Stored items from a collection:
########
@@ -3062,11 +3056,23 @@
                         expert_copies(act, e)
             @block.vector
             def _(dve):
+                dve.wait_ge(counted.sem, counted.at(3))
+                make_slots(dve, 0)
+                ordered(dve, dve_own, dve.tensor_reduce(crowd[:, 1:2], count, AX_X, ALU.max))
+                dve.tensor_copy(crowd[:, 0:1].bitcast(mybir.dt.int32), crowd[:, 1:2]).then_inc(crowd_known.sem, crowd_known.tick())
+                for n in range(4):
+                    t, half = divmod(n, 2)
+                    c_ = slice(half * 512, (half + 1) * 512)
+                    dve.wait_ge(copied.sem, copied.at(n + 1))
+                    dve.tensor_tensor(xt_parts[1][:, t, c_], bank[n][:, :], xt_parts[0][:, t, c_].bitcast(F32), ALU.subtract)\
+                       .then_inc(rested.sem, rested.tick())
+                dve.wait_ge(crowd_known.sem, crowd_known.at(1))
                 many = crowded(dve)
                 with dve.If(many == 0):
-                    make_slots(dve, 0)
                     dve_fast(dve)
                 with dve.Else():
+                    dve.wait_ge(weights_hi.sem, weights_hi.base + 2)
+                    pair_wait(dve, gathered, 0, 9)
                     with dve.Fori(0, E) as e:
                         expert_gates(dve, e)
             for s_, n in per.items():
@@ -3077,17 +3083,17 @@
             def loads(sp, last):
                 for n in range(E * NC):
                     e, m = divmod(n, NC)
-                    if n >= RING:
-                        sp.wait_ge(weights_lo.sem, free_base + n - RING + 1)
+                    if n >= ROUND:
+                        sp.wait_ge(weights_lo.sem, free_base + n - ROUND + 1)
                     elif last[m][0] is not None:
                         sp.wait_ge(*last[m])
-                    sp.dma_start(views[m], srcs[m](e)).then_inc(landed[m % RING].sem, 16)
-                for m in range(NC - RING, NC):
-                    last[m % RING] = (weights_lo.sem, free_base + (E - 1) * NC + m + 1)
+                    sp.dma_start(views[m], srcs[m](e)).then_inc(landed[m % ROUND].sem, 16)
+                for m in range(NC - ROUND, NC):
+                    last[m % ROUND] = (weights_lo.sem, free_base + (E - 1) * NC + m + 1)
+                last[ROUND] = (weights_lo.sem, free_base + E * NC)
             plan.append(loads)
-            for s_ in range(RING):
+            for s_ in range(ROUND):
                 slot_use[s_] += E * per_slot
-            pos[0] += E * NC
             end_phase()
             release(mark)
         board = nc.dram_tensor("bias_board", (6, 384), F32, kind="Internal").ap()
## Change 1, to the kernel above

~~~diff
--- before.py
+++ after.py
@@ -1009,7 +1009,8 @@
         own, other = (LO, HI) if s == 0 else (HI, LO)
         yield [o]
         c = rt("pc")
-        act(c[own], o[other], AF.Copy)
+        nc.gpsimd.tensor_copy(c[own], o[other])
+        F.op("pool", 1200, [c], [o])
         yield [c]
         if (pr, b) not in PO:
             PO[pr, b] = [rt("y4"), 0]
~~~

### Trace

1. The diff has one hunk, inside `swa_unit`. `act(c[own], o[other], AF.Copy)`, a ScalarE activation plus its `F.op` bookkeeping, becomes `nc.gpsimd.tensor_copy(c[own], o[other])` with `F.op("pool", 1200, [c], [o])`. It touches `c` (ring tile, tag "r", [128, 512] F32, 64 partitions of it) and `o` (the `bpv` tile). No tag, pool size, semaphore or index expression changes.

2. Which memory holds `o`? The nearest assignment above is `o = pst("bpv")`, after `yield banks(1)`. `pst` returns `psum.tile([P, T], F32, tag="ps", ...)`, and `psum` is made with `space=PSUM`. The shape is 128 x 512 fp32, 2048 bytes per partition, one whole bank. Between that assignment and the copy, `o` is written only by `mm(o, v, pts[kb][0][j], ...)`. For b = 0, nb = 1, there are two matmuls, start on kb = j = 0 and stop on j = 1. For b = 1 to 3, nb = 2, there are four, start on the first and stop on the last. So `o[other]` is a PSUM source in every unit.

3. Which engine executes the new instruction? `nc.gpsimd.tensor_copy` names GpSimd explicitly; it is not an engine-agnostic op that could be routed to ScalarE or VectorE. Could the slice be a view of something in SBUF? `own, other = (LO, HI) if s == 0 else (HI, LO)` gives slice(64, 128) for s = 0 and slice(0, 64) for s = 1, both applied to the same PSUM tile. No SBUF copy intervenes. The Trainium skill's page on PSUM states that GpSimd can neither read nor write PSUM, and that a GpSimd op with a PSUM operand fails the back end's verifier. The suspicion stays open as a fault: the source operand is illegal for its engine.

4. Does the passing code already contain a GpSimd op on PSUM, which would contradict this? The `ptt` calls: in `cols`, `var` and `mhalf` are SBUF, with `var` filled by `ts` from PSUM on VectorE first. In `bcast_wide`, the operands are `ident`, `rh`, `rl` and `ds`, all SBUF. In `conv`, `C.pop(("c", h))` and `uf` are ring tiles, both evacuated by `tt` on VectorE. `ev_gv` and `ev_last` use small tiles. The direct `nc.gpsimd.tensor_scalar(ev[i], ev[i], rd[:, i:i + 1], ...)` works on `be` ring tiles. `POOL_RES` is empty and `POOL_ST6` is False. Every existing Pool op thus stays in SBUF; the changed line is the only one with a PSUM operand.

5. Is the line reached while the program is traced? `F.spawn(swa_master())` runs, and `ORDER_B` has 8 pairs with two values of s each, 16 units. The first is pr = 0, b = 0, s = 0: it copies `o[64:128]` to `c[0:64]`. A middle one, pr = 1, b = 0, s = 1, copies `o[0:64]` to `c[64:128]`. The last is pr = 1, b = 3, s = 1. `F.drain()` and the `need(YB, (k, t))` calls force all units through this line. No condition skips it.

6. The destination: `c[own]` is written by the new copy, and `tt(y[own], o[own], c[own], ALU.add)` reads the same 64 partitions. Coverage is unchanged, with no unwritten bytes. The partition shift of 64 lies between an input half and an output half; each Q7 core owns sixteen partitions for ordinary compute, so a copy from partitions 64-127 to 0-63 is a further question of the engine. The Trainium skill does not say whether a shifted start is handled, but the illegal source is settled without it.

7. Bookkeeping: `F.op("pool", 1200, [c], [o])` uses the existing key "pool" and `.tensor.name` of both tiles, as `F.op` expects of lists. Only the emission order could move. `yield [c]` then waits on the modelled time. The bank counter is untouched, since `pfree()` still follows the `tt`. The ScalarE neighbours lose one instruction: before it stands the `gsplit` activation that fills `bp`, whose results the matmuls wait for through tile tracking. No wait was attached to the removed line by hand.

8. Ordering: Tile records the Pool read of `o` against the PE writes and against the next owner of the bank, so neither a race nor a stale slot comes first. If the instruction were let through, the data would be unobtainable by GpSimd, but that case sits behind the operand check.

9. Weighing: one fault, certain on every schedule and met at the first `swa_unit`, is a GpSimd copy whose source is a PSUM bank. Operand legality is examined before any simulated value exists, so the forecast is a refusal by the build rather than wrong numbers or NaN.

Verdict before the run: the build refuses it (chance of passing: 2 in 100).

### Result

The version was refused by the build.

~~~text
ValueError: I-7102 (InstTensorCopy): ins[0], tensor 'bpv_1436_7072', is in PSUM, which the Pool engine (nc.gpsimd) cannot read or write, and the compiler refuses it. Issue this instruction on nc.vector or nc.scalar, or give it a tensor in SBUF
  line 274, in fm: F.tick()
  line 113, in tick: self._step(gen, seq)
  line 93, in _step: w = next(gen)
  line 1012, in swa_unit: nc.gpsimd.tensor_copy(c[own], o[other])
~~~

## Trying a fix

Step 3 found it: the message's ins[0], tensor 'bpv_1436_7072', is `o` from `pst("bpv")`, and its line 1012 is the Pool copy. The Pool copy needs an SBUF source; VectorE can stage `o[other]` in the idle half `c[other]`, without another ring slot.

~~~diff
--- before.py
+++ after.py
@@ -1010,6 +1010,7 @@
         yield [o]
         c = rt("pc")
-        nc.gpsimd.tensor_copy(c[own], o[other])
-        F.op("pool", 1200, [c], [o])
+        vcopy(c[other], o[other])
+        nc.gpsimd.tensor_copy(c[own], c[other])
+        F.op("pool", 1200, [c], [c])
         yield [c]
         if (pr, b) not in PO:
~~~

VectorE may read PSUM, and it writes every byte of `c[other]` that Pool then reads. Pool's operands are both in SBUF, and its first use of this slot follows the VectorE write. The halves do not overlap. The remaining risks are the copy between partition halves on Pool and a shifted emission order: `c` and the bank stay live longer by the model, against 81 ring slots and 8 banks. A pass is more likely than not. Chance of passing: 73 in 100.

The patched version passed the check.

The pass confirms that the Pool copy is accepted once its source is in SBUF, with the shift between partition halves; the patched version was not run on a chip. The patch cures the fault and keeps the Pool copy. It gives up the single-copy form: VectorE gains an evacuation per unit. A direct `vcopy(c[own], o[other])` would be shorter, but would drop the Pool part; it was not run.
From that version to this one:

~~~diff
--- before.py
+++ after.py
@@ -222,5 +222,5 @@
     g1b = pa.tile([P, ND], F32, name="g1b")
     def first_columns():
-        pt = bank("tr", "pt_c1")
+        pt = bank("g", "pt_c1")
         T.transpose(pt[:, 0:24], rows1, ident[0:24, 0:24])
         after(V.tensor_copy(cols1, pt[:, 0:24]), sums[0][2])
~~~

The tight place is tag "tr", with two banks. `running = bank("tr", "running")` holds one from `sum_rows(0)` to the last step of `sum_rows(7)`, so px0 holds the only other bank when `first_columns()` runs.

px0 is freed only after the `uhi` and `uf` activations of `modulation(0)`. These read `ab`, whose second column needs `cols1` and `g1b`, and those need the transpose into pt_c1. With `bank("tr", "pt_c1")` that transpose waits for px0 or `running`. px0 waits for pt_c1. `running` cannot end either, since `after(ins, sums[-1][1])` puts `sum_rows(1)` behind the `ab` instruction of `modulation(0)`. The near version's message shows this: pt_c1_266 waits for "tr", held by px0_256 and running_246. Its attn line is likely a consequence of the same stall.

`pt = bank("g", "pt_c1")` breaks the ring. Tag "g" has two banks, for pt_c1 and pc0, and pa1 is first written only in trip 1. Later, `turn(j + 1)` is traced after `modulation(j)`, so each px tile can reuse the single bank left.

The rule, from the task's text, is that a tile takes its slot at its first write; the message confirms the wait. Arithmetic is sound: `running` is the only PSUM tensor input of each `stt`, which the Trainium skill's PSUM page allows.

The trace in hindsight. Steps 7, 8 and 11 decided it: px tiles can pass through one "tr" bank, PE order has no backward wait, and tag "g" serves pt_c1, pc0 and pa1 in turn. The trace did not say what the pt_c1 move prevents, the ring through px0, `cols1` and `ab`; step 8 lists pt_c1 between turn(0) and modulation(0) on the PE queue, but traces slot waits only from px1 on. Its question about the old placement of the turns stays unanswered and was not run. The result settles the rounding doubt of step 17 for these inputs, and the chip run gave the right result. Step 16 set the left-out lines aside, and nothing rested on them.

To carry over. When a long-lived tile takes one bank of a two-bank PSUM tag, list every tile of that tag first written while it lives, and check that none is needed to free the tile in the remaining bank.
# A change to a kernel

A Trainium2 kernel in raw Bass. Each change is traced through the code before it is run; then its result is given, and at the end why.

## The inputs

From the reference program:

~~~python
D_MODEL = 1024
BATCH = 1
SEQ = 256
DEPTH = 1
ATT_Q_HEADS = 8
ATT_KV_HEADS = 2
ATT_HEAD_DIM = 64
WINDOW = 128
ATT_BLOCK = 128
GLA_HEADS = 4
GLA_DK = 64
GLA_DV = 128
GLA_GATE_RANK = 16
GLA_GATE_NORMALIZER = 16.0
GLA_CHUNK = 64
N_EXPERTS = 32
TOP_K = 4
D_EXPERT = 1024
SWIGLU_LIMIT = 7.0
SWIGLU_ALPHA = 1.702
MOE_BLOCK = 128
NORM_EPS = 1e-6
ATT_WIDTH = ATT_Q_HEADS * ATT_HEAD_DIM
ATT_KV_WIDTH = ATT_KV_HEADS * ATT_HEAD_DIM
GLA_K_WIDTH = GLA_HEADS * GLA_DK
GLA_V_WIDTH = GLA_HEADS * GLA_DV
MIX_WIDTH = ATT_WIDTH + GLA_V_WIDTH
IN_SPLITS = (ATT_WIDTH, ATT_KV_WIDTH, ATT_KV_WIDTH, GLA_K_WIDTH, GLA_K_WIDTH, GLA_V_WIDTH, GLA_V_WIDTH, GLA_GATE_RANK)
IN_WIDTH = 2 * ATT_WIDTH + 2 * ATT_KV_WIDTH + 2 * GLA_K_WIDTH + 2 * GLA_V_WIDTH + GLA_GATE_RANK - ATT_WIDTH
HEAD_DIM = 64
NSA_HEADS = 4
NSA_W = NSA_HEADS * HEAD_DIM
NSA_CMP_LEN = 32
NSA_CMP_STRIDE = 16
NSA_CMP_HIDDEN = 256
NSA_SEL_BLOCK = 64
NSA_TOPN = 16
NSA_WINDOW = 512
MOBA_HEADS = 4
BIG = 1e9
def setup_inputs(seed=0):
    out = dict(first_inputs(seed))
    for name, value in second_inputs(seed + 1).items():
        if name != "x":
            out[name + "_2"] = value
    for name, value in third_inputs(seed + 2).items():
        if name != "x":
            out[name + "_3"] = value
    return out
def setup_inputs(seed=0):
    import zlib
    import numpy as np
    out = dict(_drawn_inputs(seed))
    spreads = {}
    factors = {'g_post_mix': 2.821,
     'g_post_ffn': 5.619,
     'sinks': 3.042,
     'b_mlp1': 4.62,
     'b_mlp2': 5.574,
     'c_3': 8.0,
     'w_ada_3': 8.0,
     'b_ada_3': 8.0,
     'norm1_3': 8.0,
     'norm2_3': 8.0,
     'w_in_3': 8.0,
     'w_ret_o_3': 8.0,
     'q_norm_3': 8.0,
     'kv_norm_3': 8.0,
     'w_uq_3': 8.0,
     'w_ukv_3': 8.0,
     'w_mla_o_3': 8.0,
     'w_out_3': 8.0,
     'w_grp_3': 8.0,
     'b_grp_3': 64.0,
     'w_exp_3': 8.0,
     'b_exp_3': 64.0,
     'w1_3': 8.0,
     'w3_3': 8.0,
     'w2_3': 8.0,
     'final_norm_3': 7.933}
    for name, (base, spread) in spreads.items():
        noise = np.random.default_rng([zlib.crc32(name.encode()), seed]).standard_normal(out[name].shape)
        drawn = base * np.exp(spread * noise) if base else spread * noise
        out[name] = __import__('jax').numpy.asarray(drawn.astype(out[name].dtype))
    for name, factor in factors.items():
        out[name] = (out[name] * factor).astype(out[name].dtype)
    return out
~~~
########
How to complete this task | The response should be the lines from the one containing "out[name] = (out[name]" through the last line of the data, set down exactly and with no other line.

Answer for the task |
        out[name] = (out[name] * factor).astype(out[name].dtype)
    return out
~~~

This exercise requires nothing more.